§ YOUR GOAL
All of the data below should be written out exactly.

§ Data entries
------------

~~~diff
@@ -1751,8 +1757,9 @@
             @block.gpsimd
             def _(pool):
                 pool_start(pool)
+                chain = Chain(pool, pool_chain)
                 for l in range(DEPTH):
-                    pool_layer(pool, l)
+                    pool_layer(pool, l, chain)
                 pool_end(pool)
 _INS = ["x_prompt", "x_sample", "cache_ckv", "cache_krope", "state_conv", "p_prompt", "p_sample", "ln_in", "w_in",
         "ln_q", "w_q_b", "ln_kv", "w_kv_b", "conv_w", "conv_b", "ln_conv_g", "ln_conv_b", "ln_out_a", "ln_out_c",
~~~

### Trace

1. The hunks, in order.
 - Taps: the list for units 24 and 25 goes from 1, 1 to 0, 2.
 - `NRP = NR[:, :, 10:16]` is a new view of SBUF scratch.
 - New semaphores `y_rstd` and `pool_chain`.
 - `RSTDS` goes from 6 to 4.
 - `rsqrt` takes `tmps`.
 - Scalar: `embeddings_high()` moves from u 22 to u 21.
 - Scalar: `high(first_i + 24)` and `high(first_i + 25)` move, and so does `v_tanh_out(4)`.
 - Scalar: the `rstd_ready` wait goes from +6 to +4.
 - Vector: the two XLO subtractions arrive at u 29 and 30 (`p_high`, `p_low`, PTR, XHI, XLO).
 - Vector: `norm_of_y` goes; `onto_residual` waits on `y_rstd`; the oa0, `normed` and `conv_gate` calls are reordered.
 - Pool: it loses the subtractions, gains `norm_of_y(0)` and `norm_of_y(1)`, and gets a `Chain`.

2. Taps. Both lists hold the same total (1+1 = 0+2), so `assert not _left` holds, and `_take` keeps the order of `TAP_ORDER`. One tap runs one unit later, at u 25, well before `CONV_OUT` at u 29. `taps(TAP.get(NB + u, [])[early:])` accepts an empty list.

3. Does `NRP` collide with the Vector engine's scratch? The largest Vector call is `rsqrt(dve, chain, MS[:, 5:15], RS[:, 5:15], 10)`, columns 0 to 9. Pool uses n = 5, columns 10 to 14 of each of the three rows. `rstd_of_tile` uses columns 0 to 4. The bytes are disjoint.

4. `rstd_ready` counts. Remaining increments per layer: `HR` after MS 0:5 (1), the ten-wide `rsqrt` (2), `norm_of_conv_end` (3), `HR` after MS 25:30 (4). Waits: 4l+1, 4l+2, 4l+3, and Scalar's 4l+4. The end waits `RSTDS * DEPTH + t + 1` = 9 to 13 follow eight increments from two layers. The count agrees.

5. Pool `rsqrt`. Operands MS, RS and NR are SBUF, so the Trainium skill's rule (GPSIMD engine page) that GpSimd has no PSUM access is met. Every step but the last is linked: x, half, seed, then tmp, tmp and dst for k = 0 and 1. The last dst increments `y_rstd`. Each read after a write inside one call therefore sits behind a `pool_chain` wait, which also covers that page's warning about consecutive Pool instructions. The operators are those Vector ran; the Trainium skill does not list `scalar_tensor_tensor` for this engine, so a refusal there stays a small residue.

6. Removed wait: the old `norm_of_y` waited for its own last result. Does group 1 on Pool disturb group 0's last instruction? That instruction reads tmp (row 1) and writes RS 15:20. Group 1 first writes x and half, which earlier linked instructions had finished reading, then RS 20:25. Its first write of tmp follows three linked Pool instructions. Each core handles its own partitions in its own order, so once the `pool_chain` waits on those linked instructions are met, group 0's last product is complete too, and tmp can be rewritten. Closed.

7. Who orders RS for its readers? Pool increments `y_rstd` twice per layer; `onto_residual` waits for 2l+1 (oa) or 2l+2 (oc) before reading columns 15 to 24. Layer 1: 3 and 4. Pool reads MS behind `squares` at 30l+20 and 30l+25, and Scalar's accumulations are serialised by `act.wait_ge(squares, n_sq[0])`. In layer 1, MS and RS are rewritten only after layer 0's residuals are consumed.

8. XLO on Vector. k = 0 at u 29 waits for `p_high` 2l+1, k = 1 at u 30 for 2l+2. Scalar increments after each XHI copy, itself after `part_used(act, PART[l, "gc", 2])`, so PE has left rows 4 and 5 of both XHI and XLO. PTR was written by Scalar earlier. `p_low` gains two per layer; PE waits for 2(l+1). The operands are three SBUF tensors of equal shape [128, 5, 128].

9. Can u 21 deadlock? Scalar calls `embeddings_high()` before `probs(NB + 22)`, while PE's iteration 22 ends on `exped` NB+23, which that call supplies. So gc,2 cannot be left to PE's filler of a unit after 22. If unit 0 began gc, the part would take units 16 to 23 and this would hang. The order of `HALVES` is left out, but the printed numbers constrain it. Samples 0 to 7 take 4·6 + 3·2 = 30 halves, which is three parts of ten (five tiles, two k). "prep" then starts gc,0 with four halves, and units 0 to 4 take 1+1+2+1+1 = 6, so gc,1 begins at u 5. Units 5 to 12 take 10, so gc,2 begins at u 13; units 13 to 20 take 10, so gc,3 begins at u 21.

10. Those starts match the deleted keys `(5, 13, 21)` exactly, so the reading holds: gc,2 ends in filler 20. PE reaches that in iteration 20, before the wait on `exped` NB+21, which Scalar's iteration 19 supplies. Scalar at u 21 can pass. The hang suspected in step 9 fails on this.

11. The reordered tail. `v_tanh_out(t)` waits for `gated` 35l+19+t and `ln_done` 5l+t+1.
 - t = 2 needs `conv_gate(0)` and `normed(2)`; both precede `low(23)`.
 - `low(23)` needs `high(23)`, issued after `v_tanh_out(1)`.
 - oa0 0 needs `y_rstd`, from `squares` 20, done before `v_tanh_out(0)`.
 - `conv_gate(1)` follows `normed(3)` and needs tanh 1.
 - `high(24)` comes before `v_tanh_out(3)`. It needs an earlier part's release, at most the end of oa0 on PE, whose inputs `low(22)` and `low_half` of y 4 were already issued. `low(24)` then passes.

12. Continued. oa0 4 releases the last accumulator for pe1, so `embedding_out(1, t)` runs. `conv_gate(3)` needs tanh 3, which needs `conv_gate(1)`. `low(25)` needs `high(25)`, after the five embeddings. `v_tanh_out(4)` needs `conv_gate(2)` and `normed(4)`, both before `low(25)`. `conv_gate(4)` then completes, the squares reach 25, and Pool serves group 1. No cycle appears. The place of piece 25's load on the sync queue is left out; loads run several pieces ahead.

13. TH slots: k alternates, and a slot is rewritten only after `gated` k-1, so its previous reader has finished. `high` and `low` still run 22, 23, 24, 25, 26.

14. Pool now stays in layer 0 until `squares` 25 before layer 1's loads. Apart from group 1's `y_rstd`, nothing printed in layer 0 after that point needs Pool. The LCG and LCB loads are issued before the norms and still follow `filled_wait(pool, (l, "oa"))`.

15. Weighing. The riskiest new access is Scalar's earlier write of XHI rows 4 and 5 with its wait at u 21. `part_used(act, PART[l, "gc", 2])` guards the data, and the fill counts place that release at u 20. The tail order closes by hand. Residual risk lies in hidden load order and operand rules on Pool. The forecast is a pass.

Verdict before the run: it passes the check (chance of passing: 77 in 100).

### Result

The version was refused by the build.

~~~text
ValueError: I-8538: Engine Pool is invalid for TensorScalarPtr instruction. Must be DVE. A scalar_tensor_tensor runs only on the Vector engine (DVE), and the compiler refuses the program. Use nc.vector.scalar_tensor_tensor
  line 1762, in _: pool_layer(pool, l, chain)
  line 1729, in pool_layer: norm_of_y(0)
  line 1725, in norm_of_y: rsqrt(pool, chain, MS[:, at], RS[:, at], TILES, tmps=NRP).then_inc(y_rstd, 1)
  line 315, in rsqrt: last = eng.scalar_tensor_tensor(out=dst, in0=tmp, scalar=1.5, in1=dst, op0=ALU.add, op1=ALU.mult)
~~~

------------

§ RESPONSE FOR THIS EXERCISE
~~~diff
@@ -1751,8 +1757,9 @@
             @block.gpsimd
             def _(pool):
                 pool_start(pool)
+                chain = Chain(pool, pool_chain)
                 for l in range(DEPTH):
-                    pool_layer(pool, l)
+                    pool_layer(pool, l, chain)
                 pool_end(pool)
 _INS = ["x_prompt", "x_sample", "cache_ckv", "cache_krope", "state_conv", "p_prompt", "p_sample", "ln_in", "w_in",
         "ln_q", "w_q_b", "ln_kv", "w_kv_b", "conv_w", "conv_b", "ln_conv_g", "ln_conv_b", "ln_out_a", "ln_out_c",
~~~

### Trace

1. The hunks, in order.
 - Taps: the list for units 24 and 25 goes from 1, 1 to 0, 2.
 - `NRP = NR[:, :, 10:16]` is a new view of SBUF scratch.
 - New semaphores `y_rstd` and `pool_chain`.
 - `RSTDS` goes from 6 to 4.
 - `rsqrt` takes `tmps`.
 - Scalar: `embeddings_high()` moves from u 22 to u 21.
 - Scalar: `high(first_i + 24)` and `high(first_i + 25)` move, and so does `v_tanh_out(4)`.
 - Scalar: the `rstd_ready` wait goes from +6 to +4.
 - Vector: the two XLO subtractions arrive at u 29 and 30 (`p_high`, `p_low`, PTR, XHI, XLO).
 - Vector: `norm_of_y` goes; `onto_residual` waits on `y_rstd`; the oa0, `normed` and `conv_gate` calls are reordered.
 - Pool: it loses the subtractions, gains `norm_of_y(0)` and `norm_of_y(1)`, and gets a `Chain`.

2. Taps. Both lists hold the same total (1+1 = 0+2), so `assert not _left` holds, and `_take` keeps the order of `TAP_ORDER`. One tap runs one unit later, at u 25, well before `CONV_OUT` at u 29. `taps(TAP.get(NB + u, [])[early:])` accepts an empty list.

3. Does `NRP` collide with the Vector engine's scratch? The largest Vector call is `rsqrt(dve, chain, MS[:, 5:15], RS[:, 5:15], 10)`, columns 0 to 9. Pool uses n = 5, columns 10 to 14 of each of the three rows. `rstd_of_tile` uses columns 0 to 4. The bytes are disjoint.

4. `rstd_ready` counts. Remaining increments per layer: `HR` after MS 0:5 (1), the ten-wide `rsqrt` (2), `norm_of_conv_end` (3), `HR` after MS 25:30 (4). Waits: 4l+1, 4l+2, 4l+3, and Scalar's 4l+4. The end waits `RSTDS * DEPTH + t + 1` = 9 to 13 follow eight increments from two layers. The count agrees.

5. Pool `rsqrt`. Operands MS, RS and NR are SBUF, so the Trainium skill's rule (GPSIMD engine page) that GpSimd has no PSUM access is met. Every step but the last is linked: x, half, seed, then tmp, tmp and dst for k = 0 and 1. The last dst increments `y_rstd`. Each read after a write inside one call therefore sits behind a `pool_chain` wait, which also covers that page's warning about consecutive Pool instructions. The operators are those Vector ran; the Trainium skill does not list `scalar_tensor_tensor` for this engine, so a refusal there stays a small residue.

6. Removed wait: the old `norm_of_y` waited for its own last result. Does group 1 on Pool disturb group 0's last instruction? That instruction reads tmp (row 1) and writes RS 15:20. Group 1 first writes x and half, which earlier linked instructions had finished reading, then RS 20:25. Its first write of tmp follows three linked Pool instructions. Each core handles its own partitions in its own order, so once the `pool_chain` waits on those linked instructions are met, group 0's last product is complete too, and tmp can be rewritten. Closed.

7. Who orders RS for its readers? Pool increments `y_rstd` twice per layer; `onto_residual` waits for 2l+1 (oa) or 2l+2 (oc) before reading columns 15 to 24. Layer 1: 3 and 4. Pool reads MS behind `squares` at 30l+20 and 30l+25, and Scalar's accumulations are serialised by `act.wait_ge(squares, n_sq[0])`. In layer 1, MS and RS are rewritten only after layer 0's residuals are consumed.

8. XLO on Vector. k = 0 at u 29 waits for `p_high` 2l+1, k = 1 at u 30 for 2l+2. Scalar increments after each XHI copy, itself after `part_used(act, PART[l, "gc", 2])`, so PE has left rows 4 and 5 of both XHI and XLO. PTR was written by Scalar earlier. `p_low` gains two per layer; PE waits for 2(l+1). The operands are three SBUF tensors of equal shape [128, 5, 128].

9. Can u 21 deadlock? Scalar calls `embeddings_high()` before `probs(NB + 22)`, while PE's iteration 22 ends on `exped` NB+23, which that call supplies. So gc,2 cannot be left to PE's filler of a unit after 22. If unit 0 began gc, the part would take units 16 to 23 and this would hang. The order of `HALVES` is left out, but the printed numbers constrain it. Samples 0 to 7 take 4·6 + 3·2 = 30 halves, which is three parts of ten (five tiles, two k). "prep" then starts gc,0 with four halves, and units 0 to 4 take 1+1+2+1+1 = 6, so gc,1 begins at u 5. Units 5 to 12 take 10, so gc,2 begins at u 13; units 13 to 20 take 10, so gc,3 begins at u 21.

10. Those starts match the deleted keys `(5, 13, 21)` exactly, so the reading holds: gc,2 ends in filler 20. PE reaches that in iteration 20, before the wait on `exped` NB+21, which Scalar's iteration 19 supplies. Scalar at u 21 can pass. The hang suspected in step 9 fails on this.

11. The reordered tail. `v_tanh_out(t)` waits for `gated` 35l+19+t and `ln_done` 5l+t+1.
 - t = 2 needs `conv_gate(0)` and `normed(2)`; both precede `low(23)`.
 - `low(23)` needs `high(23)`, issued after `v_tanh_out(1)`.
 - oa0 0 needs `y_rstd`, from `squares` 20, done before `v_tanh_out(0)`.
 - `conv_gate(1)` follows `normed(3)` and needs tanh 1.
 - `high(24)` comes before `v_tanh_out(3)`. It needs an earlier part's release, at most the end of oa0 on PE, whose inputs `low(22)` and `low_half` of y 4 were already issued. `low(24)` then passes.

12. Continued. oa0 4 releases the last accumulator for pe1, so `embedding_out(1, t)` runs. `conv_gate(3)` needs tanh 3, which needs `conv_gate(1)`. `low(25)` needs `high(25)`, after the five embeddings. `v_tanh_out(4)` needs `conv_gate(2)` and `normed(4)`, both before `low(25)`. `conv_gate(4)` then completes, the squares reach 25, and Pool serves group 1. No cycle appears. The place of piece 25's load on the sync queue is left out; loads run several pieces ahead.

13. TH slots: k alternates, and a slot is rewritten only after `gated` k-1, so its previous reader has finished. `high` and `low` still run 22, 23, 24, 25, 26.

14. Pool now stays in layer 0 until `squares` 25 before layer 1's loads. Apart from group 1's `y_rstd`, nothing printed in layer 0 after that point needs Pool. The LCG and LCB loads are issued before the norms and still follow `filled_wait(pool, (l, "oa"))`.

15. Weighing. The riskiest new access is Scalar's earlier write of XHI rows 4 and 5 with its wait at u 21. `part_used(act, PART[l, "gc", 2])` guards the data, and the fill counts place that release at u 20. The tail order closes by hand. Residual risk lies in hidden load order and operand rules on Pool. The forecast is a pass.

Verdict before the run: it passes the check (chance of passing: 77 in 100).

### Result

The version was refused by the build.

~~~text
ValueError: I-8538: Engine Pool is invalid for TensorScalarPtr instruction. Must be DVE. A scalar_tensor_tensor runs only on the Vector engine (DVE), and the compiler refuses the program. Use nc.vector.scalar_tensor_tensor
  line 1762, in _: pool_layer(pool, l, chain)
  line 1729, in pool_layer: norm_of_y(0)
  line 1725, in norm_of_y: rsqrt(pool, chain, MS[:, at], RS[:, at], TILES, tmps=NRP).then_inc(y_rstd, 1)
  line 315, in rsqrt: last = eng.scalar_tensor_tensor(out=dst, in0=tmp, scalar=1.5, in1=dst, op0=ALU.add, op1=ALU.mult)
~~~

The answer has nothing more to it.